▸ **Your instructions**
Note how many lines of the data below hold the word "weight", then give that number with no other text.

Extracted data entries
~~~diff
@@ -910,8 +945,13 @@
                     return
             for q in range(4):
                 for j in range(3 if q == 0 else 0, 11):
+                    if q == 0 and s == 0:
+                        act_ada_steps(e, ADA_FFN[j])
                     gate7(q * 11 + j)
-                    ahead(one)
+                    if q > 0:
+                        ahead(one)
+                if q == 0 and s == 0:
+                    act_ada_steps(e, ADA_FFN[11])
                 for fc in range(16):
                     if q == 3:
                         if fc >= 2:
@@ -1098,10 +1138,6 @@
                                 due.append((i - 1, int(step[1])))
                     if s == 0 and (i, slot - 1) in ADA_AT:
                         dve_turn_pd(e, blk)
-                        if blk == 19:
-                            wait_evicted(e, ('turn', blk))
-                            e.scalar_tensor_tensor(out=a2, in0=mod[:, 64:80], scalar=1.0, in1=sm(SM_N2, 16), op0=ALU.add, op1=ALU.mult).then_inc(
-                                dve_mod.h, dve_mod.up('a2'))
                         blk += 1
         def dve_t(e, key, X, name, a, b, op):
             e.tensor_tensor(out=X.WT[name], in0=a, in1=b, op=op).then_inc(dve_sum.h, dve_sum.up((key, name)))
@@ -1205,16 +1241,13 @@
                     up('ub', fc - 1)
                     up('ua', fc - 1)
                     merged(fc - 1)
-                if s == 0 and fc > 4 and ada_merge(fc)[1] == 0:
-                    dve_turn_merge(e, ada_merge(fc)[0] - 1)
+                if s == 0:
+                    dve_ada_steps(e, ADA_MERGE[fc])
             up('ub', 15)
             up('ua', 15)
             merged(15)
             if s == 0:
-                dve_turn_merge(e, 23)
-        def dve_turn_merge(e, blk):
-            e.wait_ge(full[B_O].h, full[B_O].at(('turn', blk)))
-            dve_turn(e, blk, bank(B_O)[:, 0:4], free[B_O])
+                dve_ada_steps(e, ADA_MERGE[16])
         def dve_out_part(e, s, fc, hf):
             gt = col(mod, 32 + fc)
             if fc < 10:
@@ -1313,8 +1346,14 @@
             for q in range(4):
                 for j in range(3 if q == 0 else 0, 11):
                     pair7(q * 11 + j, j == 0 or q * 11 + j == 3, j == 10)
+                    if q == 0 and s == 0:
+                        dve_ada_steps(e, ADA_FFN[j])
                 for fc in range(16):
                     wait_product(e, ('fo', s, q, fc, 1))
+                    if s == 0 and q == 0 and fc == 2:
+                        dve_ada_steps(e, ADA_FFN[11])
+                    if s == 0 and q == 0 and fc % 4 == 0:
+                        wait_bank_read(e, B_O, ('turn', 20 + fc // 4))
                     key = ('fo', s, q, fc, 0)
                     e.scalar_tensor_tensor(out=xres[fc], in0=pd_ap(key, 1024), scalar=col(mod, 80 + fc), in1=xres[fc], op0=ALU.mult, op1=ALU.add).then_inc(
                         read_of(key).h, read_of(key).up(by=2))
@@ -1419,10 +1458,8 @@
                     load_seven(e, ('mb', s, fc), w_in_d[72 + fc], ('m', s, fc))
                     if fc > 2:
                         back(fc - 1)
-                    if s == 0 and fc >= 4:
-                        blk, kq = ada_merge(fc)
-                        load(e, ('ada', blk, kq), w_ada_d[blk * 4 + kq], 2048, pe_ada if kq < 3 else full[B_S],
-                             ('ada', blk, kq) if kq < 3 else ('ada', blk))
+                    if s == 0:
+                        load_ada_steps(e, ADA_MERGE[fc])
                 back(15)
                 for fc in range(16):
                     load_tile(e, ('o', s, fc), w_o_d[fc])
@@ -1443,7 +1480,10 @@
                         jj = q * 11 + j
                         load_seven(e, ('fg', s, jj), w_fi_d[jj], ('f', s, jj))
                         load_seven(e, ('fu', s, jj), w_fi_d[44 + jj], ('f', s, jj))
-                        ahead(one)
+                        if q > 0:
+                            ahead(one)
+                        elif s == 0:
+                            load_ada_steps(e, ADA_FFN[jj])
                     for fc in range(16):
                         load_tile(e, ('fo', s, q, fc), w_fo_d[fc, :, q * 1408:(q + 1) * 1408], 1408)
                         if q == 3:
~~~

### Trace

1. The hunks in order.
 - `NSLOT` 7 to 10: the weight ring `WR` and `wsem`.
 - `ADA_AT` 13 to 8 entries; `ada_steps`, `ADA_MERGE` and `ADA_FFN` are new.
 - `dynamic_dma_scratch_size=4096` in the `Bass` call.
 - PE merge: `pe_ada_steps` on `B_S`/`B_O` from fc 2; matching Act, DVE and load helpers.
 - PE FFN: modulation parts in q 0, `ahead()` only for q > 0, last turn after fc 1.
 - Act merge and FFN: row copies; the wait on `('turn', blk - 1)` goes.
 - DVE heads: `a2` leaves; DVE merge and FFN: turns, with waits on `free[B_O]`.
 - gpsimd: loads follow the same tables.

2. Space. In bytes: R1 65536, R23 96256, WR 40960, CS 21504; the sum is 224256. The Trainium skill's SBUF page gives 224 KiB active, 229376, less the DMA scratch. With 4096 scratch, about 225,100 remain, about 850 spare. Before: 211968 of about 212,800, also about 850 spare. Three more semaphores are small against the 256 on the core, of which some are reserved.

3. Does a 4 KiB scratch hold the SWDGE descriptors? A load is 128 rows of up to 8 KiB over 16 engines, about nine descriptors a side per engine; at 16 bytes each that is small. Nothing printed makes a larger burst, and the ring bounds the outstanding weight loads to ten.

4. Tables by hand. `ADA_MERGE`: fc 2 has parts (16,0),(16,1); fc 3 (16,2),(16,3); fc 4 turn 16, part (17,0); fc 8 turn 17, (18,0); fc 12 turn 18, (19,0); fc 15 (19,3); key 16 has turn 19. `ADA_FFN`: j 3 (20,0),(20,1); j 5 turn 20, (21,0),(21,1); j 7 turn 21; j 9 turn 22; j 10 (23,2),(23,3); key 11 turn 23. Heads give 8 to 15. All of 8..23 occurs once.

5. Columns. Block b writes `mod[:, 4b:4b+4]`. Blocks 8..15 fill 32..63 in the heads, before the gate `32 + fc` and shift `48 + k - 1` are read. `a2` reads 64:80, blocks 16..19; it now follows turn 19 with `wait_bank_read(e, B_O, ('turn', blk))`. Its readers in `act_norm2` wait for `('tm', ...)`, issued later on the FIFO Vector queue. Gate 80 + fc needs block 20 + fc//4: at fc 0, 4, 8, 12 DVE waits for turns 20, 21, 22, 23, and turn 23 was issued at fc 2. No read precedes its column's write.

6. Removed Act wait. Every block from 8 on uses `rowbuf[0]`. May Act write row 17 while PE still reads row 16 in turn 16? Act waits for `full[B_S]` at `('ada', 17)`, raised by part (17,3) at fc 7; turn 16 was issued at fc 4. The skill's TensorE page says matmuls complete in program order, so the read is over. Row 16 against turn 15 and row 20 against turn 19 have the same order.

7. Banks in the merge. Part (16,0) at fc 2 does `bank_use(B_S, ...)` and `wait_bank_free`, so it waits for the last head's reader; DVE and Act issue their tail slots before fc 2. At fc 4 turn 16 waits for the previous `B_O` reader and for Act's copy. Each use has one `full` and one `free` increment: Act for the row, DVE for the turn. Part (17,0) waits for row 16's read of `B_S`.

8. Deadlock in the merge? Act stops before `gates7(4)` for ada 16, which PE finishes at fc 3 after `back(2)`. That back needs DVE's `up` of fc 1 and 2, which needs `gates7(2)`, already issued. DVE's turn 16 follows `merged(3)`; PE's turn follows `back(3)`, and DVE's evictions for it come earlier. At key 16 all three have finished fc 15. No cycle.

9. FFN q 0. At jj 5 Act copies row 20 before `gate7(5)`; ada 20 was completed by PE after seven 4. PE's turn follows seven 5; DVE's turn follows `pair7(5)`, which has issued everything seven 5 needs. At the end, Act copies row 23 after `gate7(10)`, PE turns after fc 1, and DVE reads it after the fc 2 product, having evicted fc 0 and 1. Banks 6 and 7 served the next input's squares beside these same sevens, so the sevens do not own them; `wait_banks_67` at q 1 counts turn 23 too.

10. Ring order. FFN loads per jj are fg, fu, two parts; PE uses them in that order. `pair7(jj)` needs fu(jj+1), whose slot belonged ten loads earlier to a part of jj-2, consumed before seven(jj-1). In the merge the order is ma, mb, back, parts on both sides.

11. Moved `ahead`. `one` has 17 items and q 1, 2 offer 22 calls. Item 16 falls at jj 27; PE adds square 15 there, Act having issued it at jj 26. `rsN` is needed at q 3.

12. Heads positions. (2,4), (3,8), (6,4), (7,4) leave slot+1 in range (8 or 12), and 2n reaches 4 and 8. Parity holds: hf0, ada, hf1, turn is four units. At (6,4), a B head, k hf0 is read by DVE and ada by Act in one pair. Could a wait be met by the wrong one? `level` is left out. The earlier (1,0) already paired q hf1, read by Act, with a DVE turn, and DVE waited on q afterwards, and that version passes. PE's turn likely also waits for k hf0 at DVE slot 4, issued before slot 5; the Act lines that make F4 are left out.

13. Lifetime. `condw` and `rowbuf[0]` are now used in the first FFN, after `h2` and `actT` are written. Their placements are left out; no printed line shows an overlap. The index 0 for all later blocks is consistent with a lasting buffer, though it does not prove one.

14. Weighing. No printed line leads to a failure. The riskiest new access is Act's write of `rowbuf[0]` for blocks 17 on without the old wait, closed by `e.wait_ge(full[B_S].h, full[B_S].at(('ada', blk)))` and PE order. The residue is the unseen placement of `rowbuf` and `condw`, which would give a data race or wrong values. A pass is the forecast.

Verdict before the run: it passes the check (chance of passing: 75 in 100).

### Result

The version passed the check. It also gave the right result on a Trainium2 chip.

▸ **Response below**
2